*Assignment*
Which lines of the data contain the string "section"? Copy every one.

(Dataset entries)

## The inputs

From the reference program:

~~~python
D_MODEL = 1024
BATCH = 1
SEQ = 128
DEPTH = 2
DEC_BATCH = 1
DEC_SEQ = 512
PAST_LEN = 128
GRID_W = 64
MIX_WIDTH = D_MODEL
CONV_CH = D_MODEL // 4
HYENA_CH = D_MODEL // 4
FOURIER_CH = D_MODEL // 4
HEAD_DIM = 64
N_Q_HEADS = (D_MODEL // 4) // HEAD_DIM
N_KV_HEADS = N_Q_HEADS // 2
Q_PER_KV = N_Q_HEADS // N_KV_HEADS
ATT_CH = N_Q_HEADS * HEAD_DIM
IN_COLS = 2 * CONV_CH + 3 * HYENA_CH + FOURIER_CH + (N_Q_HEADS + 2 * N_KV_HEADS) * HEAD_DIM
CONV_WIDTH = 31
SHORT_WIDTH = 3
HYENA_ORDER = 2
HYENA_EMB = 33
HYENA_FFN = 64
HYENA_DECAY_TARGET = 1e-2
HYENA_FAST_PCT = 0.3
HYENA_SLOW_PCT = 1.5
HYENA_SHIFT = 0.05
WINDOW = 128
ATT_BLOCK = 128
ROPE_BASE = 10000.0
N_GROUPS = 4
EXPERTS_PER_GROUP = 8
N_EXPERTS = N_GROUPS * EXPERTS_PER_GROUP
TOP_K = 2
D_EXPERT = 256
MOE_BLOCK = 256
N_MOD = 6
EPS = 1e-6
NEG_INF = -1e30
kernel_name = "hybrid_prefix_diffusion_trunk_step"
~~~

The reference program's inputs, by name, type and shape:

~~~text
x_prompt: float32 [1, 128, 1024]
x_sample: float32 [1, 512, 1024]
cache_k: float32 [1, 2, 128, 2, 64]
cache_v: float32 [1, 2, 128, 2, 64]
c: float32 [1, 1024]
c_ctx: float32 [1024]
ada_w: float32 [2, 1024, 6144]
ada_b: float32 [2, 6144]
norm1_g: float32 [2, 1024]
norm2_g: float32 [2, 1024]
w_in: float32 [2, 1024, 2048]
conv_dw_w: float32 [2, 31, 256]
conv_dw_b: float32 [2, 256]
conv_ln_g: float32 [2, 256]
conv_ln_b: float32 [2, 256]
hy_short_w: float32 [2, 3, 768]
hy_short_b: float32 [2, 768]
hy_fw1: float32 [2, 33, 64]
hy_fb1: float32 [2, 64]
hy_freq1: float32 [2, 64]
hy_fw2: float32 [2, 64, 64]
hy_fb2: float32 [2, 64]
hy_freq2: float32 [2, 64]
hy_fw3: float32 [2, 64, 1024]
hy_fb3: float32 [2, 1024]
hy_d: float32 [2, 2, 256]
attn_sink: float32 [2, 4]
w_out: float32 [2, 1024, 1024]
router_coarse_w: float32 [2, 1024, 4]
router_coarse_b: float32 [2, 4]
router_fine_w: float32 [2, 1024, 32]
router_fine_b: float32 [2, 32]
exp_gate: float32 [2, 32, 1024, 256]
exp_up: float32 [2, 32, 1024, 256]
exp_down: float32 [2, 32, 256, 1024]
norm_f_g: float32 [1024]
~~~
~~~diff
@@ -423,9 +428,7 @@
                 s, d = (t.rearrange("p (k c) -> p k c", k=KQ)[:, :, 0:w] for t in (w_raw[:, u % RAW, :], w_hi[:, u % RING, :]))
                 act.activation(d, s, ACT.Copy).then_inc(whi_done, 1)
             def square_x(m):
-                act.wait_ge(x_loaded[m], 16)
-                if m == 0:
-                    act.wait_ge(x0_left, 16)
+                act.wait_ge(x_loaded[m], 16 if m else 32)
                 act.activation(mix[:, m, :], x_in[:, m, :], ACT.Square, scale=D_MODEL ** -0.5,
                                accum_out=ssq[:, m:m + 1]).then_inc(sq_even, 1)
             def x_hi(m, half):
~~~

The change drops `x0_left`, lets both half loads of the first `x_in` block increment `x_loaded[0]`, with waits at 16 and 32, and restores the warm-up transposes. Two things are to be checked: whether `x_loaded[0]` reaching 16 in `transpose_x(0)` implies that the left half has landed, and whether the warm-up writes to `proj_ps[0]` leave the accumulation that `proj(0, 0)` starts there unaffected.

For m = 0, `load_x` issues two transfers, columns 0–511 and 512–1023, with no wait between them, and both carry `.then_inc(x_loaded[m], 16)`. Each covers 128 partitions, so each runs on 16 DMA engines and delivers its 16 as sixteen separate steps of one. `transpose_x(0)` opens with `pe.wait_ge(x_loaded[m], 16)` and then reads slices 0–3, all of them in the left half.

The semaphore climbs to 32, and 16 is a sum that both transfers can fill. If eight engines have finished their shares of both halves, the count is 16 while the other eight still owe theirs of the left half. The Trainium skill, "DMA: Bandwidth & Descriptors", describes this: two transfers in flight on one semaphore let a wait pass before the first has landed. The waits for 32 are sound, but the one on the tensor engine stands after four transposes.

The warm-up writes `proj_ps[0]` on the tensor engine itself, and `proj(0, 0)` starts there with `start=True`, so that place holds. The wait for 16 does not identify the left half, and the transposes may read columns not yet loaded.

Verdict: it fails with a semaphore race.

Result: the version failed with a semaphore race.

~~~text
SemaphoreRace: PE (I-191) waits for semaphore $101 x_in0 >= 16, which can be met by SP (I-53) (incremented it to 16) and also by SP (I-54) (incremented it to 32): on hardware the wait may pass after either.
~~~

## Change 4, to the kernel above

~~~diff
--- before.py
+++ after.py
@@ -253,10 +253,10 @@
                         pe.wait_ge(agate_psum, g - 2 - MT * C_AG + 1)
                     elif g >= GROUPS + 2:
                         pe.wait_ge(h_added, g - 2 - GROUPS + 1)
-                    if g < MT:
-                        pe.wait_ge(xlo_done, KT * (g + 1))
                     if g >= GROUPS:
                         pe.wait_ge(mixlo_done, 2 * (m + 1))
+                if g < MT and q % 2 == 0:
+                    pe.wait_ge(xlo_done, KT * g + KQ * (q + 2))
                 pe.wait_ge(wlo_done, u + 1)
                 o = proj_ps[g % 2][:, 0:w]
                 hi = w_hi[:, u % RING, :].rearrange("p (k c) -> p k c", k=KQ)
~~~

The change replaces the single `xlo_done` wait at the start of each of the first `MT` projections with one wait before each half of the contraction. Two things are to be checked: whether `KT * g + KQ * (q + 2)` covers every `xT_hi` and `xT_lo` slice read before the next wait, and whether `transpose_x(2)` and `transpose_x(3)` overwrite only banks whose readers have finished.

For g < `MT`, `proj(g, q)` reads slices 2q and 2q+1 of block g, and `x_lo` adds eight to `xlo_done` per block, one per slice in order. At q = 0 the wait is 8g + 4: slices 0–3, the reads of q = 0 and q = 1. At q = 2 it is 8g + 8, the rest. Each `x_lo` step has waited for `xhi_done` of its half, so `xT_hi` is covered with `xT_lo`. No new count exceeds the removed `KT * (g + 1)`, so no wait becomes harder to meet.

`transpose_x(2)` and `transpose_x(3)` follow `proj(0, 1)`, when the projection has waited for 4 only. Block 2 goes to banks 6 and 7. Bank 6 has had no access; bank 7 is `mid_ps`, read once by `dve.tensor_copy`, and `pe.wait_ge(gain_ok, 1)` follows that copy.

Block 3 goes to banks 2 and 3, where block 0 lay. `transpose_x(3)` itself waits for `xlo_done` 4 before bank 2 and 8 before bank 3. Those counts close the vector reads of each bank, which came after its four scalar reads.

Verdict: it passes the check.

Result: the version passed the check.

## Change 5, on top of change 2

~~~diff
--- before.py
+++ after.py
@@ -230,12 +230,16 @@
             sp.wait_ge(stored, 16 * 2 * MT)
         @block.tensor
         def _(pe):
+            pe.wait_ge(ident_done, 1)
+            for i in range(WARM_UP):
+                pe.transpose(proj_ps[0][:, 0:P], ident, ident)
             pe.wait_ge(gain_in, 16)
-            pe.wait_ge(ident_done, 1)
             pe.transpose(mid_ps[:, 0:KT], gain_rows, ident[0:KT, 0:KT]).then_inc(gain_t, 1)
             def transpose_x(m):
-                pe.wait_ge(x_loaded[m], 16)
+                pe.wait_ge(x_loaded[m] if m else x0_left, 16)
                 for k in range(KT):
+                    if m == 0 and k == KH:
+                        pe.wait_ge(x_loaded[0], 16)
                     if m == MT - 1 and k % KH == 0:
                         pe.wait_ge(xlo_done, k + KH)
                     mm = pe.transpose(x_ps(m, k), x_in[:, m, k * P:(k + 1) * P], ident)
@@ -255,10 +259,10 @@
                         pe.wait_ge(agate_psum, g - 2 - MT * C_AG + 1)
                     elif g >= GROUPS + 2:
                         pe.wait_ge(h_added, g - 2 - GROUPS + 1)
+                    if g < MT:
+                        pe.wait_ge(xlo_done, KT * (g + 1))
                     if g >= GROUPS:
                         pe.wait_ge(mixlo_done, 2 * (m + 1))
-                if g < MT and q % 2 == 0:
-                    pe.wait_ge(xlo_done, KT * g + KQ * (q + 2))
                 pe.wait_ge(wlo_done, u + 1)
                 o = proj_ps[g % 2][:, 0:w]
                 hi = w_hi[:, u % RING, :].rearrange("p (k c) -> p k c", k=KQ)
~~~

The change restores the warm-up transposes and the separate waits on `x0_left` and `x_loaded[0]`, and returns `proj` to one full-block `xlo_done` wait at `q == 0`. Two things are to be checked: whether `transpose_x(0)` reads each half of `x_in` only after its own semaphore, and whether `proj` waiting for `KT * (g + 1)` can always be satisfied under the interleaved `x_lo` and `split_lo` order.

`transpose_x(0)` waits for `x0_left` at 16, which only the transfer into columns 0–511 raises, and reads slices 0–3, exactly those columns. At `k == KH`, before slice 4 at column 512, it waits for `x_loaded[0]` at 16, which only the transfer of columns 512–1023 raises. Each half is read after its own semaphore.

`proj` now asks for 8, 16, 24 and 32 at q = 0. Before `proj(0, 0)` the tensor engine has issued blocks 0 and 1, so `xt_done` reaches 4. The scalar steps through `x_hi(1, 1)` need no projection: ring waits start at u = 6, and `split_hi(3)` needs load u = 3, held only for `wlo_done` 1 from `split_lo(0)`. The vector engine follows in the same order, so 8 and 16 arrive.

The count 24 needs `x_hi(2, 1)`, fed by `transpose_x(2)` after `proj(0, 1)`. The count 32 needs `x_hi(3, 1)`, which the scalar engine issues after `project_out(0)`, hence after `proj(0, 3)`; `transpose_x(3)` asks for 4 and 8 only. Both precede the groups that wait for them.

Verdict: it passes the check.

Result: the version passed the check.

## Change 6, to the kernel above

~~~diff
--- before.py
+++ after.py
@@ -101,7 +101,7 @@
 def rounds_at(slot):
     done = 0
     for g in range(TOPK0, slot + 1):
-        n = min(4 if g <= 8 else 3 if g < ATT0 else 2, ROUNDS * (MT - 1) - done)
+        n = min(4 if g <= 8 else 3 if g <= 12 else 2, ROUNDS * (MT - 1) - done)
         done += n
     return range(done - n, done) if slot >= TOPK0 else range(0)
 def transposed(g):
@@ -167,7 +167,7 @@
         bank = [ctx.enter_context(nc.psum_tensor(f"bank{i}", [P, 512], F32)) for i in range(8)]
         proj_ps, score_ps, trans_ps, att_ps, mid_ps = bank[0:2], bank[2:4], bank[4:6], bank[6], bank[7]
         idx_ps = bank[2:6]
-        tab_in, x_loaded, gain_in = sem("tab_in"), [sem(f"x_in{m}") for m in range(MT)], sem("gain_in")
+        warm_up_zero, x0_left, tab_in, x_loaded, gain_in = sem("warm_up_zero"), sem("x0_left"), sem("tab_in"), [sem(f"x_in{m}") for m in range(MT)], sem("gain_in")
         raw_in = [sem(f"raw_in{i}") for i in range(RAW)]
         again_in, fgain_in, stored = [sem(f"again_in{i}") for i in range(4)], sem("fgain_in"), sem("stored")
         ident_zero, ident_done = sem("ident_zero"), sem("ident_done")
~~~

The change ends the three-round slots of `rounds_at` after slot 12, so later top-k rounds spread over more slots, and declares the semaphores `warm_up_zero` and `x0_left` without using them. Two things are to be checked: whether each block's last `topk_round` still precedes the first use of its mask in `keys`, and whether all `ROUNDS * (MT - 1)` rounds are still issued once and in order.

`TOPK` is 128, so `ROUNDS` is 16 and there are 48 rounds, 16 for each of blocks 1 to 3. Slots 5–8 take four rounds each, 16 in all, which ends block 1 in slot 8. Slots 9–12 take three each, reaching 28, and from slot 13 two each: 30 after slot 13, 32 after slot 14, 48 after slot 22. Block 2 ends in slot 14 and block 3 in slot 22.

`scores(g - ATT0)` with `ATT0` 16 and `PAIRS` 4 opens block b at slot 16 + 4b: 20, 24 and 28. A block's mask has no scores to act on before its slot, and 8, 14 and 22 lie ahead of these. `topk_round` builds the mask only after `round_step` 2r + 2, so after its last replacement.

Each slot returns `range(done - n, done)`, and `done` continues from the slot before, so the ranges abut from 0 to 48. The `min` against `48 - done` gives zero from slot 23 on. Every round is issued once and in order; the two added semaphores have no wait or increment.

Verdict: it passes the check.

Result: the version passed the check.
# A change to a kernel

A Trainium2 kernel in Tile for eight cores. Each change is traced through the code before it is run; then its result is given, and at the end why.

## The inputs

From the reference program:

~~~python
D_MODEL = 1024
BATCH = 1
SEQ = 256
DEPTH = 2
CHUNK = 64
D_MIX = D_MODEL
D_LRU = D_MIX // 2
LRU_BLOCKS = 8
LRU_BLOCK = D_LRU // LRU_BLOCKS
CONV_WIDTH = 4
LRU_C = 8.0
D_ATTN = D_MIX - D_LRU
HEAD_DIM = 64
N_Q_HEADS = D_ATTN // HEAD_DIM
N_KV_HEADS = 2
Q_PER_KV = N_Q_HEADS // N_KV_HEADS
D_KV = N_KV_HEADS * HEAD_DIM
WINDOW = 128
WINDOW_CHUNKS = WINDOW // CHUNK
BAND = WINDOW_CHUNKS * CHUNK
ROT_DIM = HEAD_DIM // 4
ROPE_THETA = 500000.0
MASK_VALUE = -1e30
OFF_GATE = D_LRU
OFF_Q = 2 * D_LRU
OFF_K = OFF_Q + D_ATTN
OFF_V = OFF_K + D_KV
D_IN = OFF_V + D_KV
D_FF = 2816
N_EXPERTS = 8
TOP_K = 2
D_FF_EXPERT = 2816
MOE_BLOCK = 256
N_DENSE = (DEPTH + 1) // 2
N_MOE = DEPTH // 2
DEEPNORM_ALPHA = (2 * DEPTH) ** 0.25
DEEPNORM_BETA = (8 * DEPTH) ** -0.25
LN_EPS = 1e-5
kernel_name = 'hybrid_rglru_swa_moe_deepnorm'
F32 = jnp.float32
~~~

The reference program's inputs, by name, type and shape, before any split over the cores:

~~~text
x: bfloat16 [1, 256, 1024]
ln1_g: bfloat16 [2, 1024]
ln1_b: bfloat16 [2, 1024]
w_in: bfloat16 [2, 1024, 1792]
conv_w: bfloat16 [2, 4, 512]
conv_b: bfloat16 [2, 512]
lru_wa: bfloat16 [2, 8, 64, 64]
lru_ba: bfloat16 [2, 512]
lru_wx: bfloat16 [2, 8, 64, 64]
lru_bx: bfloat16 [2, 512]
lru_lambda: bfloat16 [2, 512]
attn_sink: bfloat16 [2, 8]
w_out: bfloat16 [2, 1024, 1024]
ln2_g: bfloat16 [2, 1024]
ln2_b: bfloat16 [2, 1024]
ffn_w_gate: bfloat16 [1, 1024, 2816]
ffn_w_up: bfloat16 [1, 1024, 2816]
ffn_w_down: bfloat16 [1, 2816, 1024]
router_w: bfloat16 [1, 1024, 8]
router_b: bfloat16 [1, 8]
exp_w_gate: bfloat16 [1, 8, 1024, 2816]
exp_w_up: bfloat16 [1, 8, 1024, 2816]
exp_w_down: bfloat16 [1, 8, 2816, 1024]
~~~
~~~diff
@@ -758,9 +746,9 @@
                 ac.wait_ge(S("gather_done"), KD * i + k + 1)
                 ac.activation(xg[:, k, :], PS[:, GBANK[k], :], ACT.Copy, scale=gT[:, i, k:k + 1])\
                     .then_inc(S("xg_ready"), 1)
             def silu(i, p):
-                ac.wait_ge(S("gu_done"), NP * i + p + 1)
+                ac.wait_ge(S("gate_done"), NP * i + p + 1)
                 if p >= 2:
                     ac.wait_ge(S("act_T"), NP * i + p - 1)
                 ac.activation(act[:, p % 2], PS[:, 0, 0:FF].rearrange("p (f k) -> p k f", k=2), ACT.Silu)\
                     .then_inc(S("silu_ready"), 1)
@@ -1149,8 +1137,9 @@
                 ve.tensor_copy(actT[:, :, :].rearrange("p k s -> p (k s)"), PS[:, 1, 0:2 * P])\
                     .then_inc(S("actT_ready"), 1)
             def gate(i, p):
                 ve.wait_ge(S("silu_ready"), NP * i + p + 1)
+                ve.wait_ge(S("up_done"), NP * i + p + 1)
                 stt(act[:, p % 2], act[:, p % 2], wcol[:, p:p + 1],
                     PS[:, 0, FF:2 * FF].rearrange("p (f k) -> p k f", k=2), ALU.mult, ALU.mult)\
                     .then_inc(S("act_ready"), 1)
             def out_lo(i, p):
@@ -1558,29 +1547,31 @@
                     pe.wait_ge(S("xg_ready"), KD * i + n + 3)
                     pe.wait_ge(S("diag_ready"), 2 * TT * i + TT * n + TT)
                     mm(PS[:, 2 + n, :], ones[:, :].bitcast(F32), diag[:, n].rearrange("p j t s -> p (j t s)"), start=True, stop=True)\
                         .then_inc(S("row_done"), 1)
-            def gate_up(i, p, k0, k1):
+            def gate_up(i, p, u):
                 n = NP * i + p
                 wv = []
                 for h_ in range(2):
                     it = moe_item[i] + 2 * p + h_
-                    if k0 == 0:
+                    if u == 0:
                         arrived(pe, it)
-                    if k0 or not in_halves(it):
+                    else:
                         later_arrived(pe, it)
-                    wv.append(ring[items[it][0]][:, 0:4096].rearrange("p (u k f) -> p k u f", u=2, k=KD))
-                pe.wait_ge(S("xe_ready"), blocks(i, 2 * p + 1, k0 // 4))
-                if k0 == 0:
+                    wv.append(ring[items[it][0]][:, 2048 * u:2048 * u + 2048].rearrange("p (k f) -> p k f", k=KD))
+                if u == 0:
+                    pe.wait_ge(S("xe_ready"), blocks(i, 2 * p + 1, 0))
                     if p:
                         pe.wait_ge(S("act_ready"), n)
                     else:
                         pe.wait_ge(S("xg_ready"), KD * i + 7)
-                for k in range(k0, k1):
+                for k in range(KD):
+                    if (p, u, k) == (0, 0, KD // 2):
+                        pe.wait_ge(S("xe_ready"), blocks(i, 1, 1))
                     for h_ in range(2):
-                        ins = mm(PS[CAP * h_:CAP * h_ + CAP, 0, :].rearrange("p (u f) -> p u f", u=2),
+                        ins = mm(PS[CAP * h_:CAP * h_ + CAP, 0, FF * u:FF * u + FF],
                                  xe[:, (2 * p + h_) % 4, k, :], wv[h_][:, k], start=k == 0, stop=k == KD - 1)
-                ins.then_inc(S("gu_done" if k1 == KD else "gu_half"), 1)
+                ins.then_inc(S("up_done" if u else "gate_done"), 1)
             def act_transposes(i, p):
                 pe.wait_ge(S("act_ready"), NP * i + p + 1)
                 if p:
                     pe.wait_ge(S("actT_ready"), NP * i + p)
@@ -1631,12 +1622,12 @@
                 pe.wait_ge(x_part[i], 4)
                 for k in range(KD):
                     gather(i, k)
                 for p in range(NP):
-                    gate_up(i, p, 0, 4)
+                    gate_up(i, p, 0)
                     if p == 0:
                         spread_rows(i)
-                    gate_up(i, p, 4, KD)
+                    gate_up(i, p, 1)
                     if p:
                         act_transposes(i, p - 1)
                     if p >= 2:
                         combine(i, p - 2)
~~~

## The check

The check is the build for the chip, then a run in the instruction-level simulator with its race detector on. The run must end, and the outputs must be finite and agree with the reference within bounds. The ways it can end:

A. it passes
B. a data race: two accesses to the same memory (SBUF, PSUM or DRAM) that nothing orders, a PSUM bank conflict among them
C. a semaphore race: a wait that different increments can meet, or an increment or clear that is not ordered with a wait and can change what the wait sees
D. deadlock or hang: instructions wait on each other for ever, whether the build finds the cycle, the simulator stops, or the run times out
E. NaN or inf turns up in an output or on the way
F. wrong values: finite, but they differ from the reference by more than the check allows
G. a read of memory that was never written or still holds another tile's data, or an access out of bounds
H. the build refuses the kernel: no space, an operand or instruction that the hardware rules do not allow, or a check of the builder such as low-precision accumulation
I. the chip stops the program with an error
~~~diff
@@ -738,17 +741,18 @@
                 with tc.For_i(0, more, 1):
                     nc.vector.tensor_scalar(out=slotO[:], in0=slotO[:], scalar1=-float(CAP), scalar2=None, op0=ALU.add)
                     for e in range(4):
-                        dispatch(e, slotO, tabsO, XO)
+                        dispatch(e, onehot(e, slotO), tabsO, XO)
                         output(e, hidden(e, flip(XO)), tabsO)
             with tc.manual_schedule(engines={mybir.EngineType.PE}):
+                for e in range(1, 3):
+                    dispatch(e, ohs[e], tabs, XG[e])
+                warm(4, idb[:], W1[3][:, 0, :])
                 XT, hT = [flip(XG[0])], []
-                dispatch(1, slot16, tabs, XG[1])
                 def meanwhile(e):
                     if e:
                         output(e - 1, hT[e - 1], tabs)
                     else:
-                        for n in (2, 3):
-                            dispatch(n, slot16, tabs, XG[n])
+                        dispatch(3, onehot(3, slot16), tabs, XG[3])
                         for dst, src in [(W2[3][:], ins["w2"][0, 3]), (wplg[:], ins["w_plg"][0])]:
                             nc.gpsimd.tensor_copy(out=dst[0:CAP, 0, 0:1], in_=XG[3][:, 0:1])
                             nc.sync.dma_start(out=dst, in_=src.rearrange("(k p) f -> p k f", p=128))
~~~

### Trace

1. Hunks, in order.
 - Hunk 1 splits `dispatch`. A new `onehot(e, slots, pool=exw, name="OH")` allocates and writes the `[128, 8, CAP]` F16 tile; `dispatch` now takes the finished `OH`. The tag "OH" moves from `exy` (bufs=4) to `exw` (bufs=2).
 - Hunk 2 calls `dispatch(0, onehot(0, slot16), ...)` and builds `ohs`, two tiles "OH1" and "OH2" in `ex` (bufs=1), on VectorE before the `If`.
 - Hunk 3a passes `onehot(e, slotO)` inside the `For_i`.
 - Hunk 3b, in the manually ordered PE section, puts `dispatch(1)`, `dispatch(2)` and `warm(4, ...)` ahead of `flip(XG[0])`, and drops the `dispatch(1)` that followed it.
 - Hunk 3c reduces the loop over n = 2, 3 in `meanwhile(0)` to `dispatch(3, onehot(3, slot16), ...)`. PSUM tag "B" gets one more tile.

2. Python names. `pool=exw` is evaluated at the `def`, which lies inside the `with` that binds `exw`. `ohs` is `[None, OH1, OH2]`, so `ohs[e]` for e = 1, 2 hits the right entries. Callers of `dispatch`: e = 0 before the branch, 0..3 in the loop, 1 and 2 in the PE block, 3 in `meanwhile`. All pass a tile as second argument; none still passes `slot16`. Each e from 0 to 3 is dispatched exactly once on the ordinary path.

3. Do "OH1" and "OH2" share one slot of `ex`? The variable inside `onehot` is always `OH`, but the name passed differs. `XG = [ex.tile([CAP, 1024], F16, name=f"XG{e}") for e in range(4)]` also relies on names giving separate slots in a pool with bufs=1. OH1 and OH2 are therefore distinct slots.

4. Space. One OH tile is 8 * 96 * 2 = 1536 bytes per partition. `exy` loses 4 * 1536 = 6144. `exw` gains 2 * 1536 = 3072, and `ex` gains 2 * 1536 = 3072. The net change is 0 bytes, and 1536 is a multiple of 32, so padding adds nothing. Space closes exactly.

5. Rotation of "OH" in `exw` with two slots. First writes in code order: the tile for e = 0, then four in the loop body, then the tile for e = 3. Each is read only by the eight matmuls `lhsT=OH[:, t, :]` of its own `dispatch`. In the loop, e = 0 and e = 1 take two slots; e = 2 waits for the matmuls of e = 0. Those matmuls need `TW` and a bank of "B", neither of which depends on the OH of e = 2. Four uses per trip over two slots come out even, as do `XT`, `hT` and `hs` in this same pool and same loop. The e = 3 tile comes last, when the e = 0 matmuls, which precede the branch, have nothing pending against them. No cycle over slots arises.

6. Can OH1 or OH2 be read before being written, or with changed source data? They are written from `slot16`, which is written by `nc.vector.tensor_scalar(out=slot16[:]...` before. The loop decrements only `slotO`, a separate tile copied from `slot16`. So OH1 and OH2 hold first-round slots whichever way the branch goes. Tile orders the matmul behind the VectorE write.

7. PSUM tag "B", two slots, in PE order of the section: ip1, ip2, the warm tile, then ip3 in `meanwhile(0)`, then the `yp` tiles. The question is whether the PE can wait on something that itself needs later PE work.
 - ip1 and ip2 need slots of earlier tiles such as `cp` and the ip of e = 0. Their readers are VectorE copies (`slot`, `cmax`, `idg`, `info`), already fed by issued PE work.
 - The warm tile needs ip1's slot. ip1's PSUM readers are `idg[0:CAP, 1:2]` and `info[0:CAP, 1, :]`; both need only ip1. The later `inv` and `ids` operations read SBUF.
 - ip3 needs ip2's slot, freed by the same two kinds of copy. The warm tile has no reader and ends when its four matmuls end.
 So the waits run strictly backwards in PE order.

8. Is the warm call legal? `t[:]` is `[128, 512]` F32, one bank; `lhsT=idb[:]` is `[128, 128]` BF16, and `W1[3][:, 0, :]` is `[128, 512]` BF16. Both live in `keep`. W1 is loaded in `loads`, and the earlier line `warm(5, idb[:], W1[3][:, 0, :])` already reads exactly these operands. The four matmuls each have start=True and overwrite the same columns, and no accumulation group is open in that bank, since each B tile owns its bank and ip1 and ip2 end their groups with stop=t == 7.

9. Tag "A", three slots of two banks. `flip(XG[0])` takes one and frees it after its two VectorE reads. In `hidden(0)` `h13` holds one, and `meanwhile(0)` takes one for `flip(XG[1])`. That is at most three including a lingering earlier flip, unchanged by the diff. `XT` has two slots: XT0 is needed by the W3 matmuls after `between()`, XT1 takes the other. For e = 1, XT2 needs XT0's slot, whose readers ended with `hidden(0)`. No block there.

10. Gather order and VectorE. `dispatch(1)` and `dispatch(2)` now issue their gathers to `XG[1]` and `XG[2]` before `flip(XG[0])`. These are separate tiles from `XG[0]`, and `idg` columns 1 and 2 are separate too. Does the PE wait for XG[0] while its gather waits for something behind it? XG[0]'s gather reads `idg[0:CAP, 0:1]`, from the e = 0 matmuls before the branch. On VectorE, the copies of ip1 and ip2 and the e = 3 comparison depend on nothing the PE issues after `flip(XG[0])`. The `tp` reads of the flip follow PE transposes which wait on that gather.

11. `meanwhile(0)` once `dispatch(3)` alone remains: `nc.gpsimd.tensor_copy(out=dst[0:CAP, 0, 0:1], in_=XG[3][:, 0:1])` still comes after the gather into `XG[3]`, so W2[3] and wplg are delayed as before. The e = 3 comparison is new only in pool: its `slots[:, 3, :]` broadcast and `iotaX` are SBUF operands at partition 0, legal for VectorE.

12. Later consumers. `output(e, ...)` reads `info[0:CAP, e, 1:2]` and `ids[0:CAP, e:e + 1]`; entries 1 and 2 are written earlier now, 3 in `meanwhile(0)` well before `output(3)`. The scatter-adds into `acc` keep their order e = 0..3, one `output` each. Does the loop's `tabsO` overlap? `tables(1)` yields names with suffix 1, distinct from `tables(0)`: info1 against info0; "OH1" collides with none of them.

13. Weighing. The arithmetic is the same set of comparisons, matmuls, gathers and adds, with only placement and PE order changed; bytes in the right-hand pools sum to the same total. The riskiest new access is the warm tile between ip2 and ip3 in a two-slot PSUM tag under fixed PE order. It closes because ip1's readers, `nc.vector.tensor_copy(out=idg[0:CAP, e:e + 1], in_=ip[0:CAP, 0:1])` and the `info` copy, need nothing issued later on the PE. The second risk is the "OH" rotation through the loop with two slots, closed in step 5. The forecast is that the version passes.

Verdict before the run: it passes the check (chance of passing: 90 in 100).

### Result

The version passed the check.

*Task solution*
 - Hunk 3b, in the manually ordered PE section, puts `dispatch(1)`, `dispatch(2)` and `warm(4, ...)` ahead of `flip(XG[0])`, and drops the `dispatch(1)` that followed it.
7. PSUM tag "B", two slots, in PE order of the section: ip1, ip2, the warm tile, then ip3 in `meanwhile(0)`, then the `yp` tiles. The question is whether the PE can wait on something that itself needs later PE work.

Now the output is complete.